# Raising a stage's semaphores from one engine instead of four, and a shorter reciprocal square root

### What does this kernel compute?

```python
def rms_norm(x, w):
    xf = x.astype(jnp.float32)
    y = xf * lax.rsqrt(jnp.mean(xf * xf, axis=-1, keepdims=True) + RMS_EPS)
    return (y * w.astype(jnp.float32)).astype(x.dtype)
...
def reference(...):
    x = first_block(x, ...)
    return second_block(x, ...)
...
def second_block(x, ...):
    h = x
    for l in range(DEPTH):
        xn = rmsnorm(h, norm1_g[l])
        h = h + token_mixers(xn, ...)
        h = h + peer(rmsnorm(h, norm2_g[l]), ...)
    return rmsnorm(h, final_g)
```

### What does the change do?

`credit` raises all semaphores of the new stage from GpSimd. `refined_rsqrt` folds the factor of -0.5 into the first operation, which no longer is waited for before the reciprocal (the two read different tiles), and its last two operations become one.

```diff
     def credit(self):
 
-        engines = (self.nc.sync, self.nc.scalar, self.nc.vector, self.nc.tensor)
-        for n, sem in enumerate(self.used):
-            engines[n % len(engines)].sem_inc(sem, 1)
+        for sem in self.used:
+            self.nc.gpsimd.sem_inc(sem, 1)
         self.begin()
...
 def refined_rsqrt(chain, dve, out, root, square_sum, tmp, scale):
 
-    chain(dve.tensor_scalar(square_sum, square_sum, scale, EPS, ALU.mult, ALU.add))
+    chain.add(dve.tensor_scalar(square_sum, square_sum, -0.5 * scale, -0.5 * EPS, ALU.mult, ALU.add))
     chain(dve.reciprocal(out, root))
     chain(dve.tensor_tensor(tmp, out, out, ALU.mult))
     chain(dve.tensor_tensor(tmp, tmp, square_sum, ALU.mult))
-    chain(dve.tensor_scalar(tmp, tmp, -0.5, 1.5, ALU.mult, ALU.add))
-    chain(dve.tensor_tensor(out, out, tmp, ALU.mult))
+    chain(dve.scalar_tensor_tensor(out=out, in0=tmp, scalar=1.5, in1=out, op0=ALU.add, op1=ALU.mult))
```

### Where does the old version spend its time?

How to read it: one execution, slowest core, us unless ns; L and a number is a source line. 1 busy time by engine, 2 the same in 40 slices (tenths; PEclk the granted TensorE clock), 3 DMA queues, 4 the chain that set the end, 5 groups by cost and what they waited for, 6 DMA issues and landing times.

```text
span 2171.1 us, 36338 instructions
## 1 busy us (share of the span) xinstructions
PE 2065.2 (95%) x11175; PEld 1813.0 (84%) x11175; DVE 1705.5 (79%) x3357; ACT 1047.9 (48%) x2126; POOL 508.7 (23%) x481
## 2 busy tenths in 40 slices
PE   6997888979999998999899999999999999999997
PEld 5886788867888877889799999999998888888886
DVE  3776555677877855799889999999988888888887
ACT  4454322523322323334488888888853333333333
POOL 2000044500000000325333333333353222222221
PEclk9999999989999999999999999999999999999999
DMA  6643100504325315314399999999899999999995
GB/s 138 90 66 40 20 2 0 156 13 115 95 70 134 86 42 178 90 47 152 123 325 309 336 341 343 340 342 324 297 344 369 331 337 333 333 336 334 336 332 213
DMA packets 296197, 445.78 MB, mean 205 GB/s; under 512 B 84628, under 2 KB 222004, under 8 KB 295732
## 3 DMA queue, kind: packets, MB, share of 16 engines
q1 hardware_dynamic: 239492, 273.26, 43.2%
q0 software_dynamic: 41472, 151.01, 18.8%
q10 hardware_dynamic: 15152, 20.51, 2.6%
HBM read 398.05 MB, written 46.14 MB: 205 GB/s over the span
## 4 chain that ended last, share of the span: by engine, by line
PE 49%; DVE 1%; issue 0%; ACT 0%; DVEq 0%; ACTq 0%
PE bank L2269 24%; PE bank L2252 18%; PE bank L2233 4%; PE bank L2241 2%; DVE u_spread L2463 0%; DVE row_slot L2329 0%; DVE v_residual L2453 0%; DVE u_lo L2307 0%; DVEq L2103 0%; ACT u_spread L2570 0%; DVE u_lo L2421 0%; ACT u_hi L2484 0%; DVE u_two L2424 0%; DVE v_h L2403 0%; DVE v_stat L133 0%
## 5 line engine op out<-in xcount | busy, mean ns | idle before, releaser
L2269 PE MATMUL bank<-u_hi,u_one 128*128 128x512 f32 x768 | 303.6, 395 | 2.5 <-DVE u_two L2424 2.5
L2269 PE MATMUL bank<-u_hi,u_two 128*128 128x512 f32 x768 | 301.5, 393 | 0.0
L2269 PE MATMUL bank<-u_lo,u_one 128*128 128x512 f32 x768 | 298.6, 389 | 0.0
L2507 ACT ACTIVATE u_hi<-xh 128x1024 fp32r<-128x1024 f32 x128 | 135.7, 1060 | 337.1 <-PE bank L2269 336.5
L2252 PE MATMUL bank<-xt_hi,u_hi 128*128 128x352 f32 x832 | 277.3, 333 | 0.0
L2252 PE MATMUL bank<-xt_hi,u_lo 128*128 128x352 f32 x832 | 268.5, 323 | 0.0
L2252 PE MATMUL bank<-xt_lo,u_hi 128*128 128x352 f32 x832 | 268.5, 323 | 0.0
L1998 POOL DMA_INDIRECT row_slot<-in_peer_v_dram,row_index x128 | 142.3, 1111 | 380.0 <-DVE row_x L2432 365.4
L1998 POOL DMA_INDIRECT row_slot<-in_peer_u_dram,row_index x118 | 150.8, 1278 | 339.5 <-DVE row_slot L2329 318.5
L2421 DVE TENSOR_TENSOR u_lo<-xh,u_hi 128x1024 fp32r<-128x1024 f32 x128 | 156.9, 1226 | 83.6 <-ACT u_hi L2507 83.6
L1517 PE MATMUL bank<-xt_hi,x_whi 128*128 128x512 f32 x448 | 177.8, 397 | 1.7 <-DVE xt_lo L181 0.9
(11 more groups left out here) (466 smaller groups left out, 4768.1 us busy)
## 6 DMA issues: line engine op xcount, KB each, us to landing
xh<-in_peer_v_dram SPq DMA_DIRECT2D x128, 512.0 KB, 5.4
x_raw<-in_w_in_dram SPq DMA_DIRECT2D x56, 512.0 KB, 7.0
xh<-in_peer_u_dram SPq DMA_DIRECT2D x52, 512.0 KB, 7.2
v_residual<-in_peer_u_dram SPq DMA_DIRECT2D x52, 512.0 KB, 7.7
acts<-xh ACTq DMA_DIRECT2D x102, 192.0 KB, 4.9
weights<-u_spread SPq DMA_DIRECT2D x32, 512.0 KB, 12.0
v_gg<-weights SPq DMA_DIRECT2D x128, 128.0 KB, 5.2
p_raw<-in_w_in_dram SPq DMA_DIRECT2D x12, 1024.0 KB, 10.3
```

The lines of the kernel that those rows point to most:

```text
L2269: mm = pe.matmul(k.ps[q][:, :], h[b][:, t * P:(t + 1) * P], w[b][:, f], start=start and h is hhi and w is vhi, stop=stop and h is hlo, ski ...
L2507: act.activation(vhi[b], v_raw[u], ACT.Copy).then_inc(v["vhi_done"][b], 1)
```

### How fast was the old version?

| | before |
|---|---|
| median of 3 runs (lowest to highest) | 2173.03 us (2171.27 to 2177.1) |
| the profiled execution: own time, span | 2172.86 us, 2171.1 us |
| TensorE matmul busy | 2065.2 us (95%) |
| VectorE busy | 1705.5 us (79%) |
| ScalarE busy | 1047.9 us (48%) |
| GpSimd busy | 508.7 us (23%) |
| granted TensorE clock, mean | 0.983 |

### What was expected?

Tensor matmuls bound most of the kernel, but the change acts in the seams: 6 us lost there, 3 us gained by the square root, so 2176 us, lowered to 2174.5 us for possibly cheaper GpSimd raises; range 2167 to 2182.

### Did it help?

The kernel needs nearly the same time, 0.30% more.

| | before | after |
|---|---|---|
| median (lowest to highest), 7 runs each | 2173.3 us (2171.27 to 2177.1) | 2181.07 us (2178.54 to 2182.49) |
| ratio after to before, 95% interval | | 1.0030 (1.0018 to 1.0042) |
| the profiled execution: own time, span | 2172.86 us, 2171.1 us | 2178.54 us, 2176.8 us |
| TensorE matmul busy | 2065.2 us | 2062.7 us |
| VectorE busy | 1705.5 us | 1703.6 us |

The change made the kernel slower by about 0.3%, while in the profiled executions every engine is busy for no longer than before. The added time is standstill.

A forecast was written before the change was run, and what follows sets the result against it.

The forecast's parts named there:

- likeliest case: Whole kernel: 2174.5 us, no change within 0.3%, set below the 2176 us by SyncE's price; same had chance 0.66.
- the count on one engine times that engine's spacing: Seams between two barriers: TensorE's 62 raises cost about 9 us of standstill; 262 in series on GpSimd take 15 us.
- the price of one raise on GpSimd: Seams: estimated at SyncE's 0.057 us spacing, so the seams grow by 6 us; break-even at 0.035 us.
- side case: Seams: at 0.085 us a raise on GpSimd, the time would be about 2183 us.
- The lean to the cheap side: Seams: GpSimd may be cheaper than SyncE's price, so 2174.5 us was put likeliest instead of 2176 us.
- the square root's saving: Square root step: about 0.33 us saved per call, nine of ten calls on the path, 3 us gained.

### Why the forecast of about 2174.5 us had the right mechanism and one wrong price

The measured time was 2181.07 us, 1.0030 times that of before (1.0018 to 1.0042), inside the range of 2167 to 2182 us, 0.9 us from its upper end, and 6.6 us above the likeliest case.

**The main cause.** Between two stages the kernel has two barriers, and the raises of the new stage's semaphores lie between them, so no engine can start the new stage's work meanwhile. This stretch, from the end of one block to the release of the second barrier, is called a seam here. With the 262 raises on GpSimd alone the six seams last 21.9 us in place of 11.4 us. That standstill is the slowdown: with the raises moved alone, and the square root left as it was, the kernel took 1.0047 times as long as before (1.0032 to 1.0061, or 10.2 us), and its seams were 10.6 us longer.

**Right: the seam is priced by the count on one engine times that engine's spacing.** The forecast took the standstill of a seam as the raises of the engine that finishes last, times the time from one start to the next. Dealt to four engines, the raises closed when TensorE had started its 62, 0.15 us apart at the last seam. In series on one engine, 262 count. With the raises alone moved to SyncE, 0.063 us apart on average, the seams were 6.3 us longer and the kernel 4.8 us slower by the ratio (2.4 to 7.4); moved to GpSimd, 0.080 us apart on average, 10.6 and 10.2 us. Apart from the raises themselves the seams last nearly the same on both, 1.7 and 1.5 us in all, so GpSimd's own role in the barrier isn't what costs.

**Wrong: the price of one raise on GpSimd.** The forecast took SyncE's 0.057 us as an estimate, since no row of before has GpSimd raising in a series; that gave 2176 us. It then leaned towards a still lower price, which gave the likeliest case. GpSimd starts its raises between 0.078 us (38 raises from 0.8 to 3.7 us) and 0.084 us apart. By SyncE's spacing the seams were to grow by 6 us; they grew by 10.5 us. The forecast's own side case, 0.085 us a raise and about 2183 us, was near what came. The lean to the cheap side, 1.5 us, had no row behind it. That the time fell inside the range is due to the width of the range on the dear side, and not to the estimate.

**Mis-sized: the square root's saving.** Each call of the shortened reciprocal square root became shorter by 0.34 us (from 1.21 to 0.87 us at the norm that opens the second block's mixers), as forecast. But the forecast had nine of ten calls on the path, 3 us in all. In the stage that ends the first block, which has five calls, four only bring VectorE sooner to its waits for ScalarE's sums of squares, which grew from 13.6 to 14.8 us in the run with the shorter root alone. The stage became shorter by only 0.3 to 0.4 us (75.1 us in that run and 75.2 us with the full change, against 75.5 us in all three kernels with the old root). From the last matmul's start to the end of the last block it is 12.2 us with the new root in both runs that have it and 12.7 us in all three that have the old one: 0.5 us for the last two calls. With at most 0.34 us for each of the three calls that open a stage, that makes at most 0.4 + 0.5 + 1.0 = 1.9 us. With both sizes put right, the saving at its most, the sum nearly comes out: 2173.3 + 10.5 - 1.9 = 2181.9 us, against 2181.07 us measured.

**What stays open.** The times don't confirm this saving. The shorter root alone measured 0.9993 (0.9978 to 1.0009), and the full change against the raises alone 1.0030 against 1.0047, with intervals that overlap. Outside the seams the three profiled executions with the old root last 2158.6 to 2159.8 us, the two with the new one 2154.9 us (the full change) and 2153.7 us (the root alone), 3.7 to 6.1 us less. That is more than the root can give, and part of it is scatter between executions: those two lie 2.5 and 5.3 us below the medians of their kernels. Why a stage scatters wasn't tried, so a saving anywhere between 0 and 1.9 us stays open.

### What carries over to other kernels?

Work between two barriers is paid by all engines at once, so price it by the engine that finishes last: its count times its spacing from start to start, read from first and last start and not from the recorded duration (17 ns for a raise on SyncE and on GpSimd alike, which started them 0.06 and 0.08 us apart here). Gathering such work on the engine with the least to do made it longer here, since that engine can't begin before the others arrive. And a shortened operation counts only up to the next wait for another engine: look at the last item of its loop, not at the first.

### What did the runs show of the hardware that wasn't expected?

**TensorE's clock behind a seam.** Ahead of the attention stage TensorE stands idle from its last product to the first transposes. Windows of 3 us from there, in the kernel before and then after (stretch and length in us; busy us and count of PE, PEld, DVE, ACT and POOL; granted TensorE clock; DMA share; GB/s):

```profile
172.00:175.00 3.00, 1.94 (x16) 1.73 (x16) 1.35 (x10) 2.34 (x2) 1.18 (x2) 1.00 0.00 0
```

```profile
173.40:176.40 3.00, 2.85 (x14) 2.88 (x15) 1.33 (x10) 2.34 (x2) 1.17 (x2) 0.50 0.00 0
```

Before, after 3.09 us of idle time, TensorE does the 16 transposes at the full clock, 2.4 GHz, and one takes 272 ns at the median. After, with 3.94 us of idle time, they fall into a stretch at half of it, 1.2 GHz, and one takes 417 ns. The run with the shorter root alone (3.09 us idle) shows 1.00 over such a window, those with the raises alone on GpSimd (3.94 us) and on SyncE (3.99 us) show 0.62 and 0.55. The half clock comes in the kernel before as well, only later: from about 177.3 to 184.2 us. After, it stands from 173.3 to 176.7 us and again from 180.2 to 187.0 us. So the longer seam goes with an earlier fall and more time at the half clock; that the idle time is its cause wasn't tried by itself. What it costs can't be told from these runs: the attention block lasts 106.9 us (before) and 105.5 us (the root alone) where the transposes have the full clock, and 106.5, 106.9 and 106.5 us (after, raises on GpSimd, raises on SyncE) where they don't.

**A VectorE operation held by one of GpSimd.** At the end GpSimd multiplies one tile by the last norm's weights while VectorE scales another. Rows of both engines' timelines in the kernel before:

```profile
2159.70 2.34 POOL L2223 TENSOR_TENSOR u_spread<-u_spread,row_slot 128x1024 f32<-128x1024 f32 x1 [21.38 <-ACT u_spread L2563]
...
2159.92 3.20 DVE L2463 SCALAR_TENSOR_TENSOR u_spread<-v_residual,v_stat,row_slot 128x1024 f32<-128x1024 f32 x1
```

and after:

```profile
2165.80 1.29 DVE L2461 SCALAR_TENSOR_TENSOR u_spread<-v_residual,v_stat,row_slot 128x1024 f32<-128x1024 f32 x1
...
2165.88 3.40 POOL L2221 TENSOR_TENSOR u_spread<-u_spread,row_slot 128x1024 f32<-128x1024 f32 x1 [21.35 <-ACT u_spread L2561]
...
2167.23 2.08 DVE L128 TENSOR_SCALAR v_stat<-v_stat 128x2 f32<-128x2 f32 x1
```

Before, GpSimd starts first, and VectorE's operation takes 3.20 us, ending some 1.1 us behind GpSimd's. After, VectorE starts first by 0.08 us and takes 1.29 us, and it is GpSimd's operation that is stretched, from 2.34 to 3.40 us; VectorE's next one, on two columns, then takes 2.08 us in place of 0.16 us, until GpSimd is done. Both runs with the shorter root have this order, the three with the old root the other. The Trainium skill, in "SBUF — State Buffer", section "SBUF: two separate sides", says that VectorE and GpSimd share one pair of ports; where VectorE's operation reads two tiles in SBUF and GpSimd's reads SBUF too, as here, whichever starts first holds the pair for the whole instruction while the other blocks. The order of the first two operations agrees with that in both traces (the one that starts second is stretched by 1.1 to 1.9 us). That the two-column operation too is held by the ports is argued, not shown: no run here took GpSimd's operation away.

━━━

= Task item =
Read the entries and pick out all lines that include the word "weights".

= Answer =
weights<-u_spread SPq DMA_DIRECT2D x32, 512.0 KB, 12.0
v_gg<-weights SPq DMA_DIRECT2D x128, 128.0 KB, 5.2
**A VectorE operation held by one of GpSimd.** At the end GpSimd multiplies one tile by the last norm's weights while VectorE scales another. Rows of both engines' timelines in the kernel before:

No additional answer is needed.